### Activity
Nothing but the data itself, reproduced exactly, is the expected answer.

### Data to process

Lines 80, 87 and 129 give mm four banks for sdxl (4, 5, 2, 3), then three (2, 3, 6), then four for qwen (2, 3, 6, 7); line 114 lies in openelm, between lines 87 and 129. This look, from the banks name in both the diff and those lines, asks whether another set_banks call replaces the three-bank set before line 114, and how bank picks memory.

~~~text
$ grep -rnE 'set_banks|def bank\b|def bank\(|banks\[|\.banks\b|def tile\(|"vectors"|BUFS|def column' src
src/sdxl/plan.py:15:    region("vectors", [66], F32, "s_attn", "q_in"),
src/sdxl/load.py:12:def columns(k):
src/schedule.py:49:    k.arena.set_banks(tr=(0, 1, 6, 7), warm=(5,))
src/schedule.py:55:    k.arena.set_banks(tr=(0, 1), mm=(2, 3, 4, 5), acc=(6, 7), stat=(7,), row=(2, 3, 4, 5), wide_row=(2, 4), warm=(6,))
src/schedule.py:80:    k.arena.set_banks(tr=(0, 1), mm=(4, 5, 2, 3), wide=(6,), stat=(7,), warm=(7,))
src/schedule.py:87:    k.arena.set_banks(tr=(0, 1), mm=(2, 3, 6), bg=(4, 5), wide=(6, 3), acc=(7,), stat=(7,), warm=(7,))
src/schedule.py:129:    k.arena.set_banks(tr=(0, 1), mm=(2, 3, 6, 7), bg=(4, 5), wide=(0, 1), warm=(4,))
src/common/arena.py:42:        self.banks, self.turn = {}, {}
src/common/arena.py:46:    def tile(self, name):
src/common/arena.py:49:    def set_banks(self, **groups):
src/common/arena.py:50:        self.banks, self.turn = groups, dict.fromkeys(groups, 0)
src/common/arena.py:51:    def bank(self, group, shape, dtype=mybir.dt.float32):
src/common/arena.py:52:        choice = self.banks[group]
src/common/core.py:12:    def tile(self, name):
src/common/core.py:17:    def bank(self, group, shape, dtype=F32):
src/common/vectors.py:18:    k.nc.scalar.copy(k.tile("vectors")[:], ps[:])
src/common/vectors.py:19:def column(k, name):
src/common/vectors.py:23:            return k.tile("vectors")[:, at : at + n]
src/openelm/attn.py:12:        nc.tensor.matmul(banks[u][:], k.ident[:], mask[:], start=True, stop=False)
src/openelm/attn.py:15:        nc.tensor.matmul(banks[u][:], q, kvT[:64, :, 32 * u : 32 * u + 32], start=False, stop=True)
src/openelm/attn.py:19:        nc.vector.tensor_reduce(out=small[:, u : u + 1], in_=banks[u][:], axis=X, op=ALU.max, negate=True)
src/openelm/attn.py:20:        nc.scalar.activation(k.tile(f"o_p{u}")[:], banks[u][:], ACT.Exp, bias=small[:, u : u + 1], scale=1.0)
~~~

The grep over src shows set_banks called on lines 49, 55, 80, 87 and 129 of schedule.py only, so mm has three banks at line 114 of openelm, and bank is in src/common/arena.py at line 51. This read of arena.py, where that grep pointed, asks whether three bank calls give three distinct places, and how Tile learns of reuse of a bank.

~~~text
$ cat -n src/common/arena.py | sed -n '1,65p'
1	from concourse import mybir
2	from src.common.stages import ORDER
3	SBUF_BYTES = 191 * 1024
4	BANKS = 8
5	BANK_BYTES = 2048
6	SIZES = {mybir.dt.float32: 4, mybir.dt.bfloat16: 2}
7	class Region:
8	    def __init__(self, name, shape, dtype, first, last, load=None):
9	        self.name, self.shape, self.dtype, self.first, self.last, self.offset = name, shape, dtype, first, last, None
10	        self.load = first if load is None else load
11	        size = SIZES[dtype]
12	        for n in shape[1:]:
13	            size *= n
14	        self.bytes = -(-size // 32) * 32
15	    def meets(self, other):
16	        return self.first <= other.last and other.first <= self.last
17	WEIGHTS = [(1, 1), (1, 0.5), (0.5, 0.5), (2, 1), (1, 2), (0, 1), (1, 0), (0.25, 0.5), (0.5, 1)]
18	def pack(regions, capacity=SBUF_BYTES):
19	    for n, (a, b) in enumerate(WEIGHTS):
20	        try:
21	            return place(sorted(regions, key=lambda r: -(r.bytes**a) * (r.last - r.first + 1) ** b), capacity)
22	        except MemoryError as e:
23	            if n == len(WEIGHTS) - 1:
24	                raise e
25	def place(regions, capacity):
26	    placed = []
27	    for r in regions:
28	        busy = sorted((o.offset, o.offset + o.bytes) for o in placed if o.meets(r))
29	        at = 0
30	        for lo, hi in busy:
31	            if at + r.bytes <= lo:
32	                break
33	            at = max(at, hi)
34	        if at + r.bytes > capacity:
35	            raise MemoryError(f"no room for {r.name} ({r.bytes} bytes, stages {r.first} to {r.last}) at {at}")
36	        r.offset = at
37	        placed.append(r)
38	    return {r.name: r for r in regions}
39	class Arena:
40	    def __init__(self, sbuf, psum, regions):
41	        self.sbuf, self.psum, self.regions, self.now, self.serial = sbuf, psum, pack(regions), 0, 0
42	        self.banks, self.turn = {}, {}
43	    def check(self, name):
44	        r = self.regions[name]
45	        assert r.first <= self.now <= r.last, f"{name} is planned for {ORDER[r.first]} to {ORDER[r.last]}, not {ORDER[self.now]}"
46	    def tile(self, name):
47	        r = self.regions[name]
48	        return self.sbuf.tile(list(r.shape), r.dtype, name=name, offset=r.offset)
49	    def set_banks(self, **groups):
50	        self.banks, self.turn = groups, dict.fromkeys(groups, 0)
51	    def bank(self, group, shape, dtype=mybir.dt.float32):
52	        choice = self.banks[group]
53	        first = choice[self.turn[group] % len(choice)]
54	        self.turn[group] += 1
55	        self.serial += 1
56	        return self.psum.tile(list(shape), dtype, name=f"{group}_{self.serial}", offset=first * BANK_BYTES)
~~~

### Solution to the problem
Lines 80, 87 and 129 give mm four banks for sdxl (4, 5, 2, 3), then three (2, 3, 6), then four for qwen (2, 3, 6, 7); line 114 lies in openelm, between lines 87 and 129. This look, from the banks name in both the diff and those lines, asks whether another set_banks call replaces the three-bank set before line 114, and how bank picks memory.

~~~text
$ grep -rnE 'set_banks|def bank\b|def bank\(|banks\[|\.banks\b|def tile\(|"vectors"|BUFS|def column' src
src/sdxl/plan.py:15:    region("vectors", [66], F32, "s_attn", "q_in"),
src/sdxl/load.py:12:def columns(k):
src/schedule.py:49:    k.arena.set_banks(tr=(0, 1, 6, 7), warm=(5,))
src/schedule.py:55:    k.arena.set_banks(tr=(0, 1), mm=(2, 3, 4, 5), acc=(6, 7), stat=(7,), row=(2, 3, 4, 5), wide_row=(2, 4), warm=(6,))
src/schedule.py:80:    k.arena.set_banks(tr=(0, 1), mm=(4, 5, 2, 3), wide=(6,), stat=(7,), warm=(7,))
src/schedule.py:87:    k.arena.set_banks(tr=(0, 1), mm=(2, 3, 6), bg=(4, 5), wide=(6, 3), acc=(7,), stat=(7,), warm=(7,))
src/schedule.py:129:    k.arena.set_banks(tr=(0, 1), mm=(2, 3, 6, 7), bg=(4, 5), wide=(0, 1), warm=(4,))
src/common/arena.py:42:        self.banks, self.turn = {}, {}
src/common/arena.py:46:    def tile(self, name):
src/common/arena.py:49:    def set_banks(self, **groups):
src/common/arena.py:50:        self.banks, self.turn = groups, dict.fromkeys(groups, 0)
src/common/arena.py:51:    def bank(self, group, shape, dtype=mybir.dt.float32):
src/common/arena.py:52:        choice = self.banks[group]
src/common/core.py:12:    def tile(self, name):
src/common/core.py:17:    def bank(self, group, shape, dtype=F32):
src/common/vectors.py:18:    k.nc.scalar.copy(k.tile("vectors")[:], ps[:])
src/common/vectors.py:19:def column(k, name):
src/common/vectors.py:23:            return k.tile("vectors")[:, at : at + n]
src/openelm/attn.py:12:        nc.tensor.matmul(banks[u][:], k.ident[:], mask[:], start=True, stop=False)
src/openelm/attn.py:15:        nc.tensor.matmul(banks[u][:], q, kvT[:64, :, 32 * u : 32 * u + 32], start=False, stop=True)
src/openelm/attn.py:19:        nc.vector.tensor_reduce(out=small[:, u : u + 1], in_=banks[u][:], axis=X, op=ALU.max, negate=True)
src/openelm/attn.py:20:        nc.scalar.activation(k.tile(f"o_p{u}")[:], banks[u][:], ACT.Exp, bias=small[:, u : u + 1], scale=1.0)
~~~

The grep over src shows set_banks called on lines 49, 55, 80, 87 and 129 of schedule.py only, so mm has three banks at line 114 of openelm, and bank is in src/common/arena.py at line 51. This read of arena.py, where that grep pointed, asks whether three bank calls give three distinct places, and how Tile learns of reuse of a bank.

~~~text
$ cat -n src/common/arena.py | sed -n '1,65p'
1	from concourse import mybir
2	from src.common.stages import ORDER
3	SBUF_BYTES = 191 * 1024
4	BANKS = 8
5	BANK_BYTES = 2048
6	SIZES = {mybir.dt.float32: 4, mybir.dt.bfloat16: 2}
7	class Region:
8	    def __init__(self, name, shape, dtype, first, last, load=None):
9	        self.name, self.shape, self.dtype, self.first, self.last, self.offset = name, shape, dtype, first, last, None
10	        self.load = first if load is None else load
11	        size = SIZES[dtype]
12	        for n in shape[1:]:
13	            size *= n
14	        self.bytes = -(-size // 32) * 32
15	    def meets(self, other):
16	        return self.first <= other.last and other.first <= self.last
17	WEIGHTS = [(1, 1), (1, 0.5), (0.5, 0.5), (2, 1), (1, 2), (0, 1), (1, 0), (0.25, 0.5), (0.5, 1)]
18	def pack(regions, capacity=SBUF_BYTES):
19	    for n, (a, b) in enumerate(WEIGHTS):
20	        try:
21	            return place(sorted(regions, key=lambda r: -(r.bytes**a) * (r.last - r.first + 1) ** b), capacity)
22	        except MemoryError as e:
23	            if n == len(WEIGHTS) - 1:
24	                raise e
25	def place(regions, capacity):
26	    placed = []
27	    for r in regions:
28	        busy = sorted((o.offset, o.offset + o.bytes) for o in placed if o.meets(r))
29	        at = 0
30	        for lo, hi in busy:
31	            if at + r.bytes <= lo:
32	                break
33	            at = max(at, hi)
34	        if at + r.bytes > capacity:
35	            raise MemoryError(f"no room for {r.name} ({r.bytes} bytes, stages {r.first} to {r.last}) at {at}")
36	        r.offset = at
37	        placed.append(r)
38	    return {r.name: r for r in regions}
39	class Arena:
40	    def __init__(self, sbuf, psum, regions):
41	        self.sbuf, self.psum, self.regions, self.now, self.serial = sbuf, psum, pack(regions), 0, 0
42	        self.banks, self.turn = {}, {}
43	    def check(self, name):
44	        r = self.regions[name]
45	        assert r.first <= self.now <= r.last, f"{name} is planned for {ORDER[r.first]} to {ORDER[r.last]}, not {ORDER[self.now]}"
46	    def tile(self, name):
47	        r = self.regions[name]
48	        return self.sbuf.tile(list(r.shape), r.dtype, name=name, offset=r.offset)
49	    def set_banks(self, **groups):
50	        self.banks, self.turn = groups, dict.fromkeys(groups, 0)
51	    def bank(self, group, shape, dtype=mybir.dt.float32):
52	        choice = self.banks[group]
53	        first = choice[self.turn[group] % len(choice)]
54	        self.turn[group] += 1
55	        self.serial += 1
56	        return self.psum.tile(list(shape), dtype, name=f"{group}_{self.serial}", offset=first * BANK_BYTES)
~~~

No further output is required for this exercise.